#### [Extracted entries]
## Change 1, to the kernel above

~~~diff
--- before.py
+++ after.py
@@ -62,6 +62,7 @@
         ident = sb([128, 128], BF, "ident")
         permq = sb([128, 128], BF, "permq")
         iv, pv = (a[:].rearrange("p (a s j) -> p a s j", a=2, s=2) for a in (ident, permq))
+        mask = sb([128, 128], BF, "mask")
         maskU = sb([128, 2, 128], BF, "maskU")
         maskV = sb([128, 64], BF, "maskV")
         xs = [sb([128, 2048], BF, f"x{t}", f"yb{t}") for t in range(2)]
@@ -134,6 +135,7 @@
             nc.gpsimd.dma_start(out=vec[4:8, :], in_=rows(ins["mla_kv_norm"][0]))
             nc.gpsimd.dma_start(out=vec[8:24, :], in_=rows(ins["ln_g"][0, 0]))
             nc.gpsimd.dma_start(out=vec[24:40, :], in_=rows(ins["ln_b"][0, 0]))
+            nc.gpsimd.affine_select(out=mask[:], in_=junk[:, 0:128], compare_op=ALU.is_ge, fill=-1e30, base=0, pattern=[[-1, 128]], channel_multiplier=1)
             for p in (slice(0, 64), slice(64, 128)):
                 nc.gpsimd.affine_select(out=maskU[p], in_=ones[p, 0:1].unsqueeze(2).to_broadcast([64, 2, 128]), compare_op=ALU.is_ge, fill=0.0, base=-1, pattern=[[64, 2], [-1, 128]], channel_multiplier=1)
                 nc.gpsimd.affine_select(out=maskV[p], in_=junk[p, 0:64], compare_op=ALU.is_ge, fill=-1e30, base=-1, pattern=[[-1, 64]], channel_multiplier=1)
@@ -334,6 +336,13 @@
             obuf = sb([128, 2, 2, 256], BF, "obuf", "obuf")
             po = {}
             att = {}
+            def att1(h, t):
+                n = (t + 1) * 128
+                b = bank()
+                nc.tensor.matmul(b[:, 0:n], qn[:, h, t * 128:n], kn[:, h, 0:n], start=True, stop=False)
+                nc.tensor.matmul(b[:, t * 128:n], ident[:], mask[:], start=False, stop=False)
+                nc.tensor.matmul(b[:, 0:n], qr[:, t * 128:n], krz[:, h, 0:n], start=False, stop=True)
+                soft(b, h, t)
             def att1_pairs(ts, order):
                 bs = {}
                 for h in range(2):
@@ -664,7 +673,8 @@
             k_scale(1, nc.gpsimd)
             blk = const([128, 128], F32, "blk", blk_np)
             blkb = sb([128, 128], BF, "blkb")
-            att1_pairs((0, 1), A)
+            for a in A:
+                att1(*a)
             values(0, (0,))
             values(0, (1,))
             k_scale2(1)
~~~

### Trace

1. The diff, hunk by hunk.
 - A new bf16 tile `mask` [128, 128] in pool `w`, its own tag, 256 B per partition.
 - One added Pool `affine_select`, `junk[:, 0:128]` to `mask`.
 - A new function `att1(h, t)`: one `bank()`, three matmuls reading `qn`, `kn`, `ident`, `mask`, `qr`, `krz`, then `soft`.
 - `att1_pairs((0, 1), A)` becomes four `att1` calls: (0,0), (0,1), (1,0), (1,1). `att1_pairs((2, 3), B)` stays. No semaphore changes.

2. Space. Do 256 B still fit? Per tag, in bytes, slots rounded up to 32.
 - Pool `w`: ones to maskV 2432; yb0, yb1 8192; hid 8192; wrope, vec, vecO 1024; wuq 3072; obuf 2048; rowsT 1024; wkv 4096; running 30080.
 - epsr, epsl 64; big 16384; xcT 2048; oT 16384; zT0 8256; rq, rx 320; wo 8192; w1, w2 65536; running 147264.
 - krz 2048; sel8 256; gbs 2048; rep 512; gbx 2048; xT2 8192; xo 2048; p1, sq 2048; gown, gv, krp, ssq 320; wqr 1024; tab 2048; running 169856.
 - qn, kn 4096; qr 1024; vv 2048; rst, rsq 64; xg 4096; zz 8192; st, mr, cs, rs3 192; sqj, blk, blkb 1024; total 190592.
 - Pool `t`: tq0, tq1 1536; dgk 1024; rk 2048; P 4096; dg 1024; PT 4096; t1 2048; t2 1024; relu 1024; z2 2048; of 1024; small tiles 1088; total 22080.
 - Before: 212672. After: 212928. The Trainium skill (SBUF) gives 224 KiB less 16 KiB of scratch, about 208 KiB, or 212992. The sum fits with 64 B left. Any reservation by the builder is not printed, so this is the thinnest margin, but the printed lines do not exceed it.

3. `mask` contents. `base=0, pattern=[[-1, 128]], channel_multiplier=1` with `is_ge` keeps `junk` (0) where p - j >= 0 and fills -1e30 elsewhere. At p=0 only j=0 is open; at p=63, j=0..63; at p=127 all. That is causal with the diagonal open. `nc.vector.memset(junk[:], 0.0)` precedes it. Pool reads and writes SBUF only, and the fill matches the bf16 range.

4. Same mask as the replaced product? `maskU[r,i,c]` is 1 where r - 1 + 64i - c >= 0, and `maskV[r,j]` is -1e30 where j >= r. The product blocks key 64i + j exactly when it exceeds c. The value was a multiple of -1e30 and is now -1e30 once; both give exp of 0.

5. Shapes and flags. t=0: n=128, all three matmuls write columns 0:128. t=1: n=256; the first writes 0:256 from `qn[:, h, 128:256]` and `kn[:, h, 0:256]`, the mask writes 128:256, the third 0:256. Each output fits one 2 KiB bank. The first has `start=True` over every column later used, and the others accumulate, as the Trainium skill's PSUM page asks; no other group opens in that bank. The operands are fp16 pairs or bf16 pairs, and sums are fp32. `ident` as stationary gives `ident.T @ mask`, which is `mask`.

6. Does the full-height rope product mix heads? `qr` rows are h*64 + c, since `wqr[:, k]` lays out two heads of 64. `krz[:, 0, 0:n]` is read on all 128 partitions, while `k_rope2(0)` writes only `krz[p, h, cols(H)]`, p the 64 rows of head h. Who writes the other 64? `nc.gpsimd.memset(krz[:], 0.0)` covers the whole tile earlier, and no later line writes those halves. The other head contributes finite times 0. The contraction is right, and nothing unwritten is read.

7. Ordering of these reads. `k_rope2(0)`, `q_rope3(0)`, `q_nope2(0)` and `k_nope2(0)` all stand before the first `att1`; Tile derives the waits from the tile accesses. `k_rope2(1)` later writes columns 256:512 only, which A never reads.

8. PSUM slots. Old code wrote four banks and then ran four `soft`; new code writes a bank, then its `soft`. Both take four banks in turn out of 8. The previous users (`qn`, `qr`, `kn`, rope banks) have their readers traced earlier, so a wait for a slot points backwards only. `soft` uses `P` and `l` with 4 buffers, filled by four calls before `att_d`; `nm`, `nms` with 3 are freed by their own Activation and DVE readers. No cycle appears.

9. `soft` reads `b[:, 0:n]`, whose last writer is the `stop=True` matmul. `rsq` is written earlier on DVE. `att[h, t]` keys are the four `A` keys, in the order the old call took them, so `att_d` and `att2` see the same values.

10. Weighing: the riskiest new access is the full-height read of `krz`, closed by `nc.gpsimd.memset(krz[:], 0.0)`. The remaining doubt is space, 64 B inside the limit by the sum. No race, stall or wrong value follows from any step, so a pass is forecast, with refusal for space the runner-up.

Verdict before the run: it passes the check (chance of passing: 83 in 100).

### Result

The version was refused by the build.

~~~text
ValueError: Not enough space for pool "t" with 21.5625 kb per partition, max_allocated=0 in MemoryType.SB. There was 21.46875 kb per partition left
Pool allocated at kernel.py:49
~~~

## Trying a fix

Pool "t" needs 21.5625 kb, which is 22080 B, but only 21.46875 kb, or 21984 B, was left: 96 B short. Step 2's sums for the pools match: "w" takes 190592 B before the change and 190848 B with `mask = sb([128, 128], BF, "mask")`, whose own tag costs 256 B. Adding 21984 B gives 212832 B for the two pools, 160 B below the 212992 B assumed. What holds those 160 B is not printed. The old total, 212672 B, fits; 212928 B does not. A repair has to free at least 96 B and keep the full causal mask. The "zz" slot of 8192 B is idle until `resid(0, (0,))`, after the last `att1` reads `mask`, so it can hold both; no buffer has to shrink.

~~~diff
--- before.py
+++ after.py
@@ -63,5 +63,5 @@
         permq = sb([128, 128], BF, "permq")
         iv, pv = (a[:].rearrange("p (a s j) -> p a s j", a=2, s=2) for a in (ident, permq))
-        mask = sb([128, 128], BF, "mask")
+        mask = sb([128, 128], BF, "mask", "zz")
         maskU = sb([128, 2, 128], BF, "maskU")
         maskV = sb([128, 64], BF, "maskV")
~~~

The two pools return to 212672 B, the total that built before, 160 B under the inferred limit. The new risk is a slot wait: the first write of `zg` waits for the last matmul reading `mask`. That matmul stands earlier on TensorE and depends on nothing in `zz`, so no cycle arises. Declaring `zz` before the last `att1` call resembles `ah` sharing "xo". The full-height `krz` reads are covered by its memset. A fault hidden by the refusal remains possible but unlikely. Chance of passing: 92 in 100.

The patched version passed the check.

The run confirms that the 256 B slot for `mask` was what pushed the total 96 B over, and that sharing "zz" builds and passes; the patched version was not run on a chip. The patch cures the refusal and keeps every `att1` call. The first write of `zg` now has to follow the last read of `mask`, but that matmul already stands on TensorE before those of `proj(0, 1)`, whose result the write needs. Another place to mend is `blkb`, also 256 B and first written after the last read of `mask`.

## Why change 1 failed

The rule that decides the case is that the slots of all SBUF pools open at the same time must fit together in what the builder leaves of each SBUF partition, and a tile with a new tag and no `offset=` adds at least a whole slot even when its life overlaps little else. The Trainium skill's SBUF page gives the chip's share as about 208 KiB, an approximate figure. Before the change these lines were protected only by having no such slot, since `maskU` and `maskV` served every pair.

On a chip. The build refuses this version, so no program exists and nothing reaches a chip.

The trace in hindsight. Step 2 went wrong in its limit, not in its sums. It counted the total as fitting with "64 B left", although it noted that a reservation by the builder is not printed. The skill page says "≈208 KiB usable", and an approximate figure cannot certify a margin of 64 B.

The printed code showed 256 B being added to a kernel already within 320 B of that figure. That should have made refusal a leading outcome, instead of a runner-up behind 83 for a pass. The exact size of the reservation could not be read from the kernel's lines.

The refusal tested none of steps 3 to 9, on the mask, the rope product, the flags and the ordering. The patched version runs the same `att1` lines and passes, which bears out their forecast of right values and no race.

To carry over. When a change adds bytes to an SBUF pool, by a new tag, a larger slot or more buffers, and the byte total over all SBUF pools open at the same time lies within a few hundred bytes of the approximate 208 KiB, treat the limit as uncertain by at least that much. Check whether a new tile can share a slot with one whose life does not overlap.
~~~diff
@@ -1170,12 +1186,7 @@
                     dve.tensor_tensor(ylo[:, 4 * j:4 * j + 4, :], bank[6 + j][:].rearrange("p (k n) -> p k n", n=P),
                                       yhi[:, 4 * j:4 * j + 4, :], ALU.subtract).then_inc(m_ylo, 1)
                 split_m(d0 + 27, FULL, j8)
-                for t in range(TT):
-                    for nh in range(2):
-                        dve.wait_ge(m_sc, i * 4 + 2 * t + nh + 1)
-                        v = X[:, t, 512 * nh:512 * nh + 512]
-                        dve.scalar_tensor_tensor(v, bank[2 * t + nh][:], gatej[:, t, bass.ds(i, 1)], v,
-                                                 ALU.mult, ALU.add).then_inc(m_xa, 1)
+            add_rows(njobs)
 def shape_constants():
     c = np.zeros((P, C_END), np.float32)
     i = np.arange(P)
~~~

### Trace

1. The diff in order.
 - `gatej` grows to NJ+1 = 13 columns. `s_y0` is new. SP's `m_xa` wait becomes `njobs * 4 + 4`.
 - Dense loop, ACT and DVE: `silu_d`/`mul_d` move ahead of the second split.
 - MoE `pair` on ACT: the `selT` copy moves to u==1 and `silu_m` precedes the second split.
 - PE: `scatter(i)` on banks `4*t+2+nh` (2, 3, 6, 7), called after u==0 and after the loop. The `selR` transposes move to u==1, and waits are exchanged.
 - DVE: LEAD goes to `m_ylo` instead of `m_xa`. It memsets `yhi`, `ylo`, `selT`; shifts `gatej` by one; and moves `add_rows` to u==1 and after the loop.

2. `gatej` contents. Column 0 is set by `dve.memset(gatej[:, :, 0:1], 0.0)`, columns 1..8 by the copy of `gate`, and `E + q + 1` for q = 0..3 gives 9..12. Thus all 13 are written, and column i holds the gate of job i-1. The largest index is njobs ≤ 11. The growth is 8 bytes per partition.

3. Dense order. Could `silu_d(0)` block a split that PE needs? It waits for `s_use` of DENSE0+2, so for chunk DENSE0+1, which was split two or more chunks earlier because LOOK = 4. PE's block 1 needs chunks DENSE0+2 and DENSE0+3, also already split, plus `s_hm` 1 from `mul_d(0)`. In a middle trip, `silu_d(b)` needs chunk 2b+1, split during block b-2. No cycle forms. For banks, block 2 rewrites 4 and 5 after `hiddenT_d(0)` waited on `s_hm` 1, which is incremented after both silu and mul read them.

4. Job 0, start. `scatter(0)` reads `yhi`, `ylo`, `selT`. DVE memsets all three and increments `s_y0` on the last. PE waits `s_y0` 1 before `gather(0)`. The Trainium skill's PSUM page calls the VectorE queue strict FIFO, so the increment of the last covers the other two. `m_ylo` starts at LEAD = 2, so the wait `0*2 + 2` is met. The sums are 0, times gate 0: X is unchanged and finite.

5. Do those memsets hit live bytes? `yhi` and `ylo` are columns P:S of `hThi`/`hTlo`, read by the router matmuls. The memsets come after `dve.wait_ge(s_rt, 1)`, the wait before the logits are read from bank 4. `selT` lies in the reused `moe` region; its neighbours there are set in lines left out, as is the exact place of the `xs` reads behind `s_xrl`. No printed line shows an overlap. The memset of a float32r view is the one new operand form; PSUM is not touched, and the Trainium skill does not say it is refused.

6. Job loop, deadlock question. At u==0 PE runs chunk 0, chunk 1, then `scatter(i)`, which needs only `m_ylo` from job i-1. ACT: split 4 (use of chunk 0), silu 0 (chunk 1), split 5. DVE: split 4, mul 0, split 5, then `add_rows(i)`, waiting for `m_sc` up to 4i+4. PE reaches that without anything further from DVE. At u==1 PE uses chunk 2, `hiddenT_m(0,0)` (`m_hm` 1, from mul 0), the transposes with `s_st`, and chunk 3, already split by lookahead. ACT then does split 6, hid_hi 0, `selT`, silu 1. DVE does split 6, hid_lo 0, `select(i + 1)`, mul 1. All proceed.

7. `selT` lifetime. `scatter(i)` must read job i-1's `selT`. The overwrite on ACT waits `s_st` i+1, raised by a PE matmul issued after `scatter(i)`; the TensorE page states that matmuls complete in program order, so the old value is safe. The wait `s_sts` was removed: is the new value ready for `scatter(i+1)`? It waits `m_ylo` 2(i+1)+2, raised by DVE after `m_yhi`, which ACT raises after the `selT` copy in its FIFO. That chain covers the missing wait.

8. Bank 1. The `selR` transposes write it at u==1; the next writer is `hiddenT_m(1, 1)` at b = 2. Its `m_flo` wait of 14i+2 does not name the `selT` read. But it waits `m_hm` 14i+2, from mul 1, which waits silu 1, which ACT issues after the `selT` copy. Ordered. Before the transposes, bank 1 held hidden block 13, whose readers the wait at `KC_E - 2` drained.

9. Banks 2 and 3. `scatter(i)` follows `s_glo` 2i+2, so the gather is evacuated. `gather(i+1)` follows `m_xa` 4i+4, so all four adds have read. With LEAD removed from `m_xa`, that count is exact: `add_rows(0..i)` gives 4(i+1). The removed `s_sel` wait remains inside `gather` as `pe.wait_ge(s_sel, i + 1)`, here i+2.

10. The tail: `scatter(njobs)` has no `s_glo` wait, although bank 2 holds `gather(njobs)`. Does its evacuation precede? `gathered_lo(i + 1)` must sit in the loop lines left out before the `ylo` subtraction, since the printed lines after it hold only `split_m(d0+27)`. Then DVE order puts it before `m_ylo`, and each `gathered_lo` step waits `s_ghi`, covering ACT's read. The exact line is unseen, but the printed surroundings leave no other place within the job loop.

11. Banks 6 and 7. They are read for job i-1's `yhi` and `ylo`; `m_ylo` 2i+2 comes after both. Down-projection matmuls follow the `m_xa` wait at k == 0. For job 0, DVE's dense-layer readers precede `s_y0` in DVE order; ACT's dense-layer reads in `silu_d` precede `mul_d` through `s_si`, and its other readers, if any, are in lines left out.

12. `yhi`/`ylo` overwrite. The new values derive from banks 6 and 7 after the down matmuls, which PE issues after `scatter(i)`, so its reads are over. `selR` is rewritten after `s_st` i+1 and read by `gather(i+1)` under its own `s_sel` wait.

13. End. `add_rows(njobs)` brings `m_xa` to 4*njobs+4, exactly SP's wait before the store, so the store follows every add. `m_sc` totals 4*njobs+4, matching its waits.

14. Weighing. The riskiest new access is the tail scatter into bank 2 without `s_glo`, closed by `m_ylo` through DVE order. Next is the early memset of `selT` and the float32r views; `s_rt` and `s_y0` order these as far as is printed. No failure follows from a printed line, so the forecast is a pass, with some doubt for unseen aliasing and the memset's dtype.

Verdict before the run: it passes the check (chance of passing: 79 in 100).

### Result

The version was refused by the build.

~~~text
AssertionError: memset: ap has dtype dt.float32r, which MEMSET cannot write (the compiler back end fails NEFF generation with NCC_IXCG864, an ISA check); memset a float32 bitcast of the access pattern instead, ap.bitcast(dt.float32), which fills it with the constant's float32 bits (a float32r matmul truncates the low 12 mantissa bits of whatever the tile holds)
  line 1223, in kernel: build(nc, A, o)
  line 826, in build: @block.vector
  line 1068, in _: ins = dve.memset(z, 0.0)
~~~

#### [Work instructions]
How many lines in the data contain the string "through"? Respond with the number only.

#### [Answer to this task]
2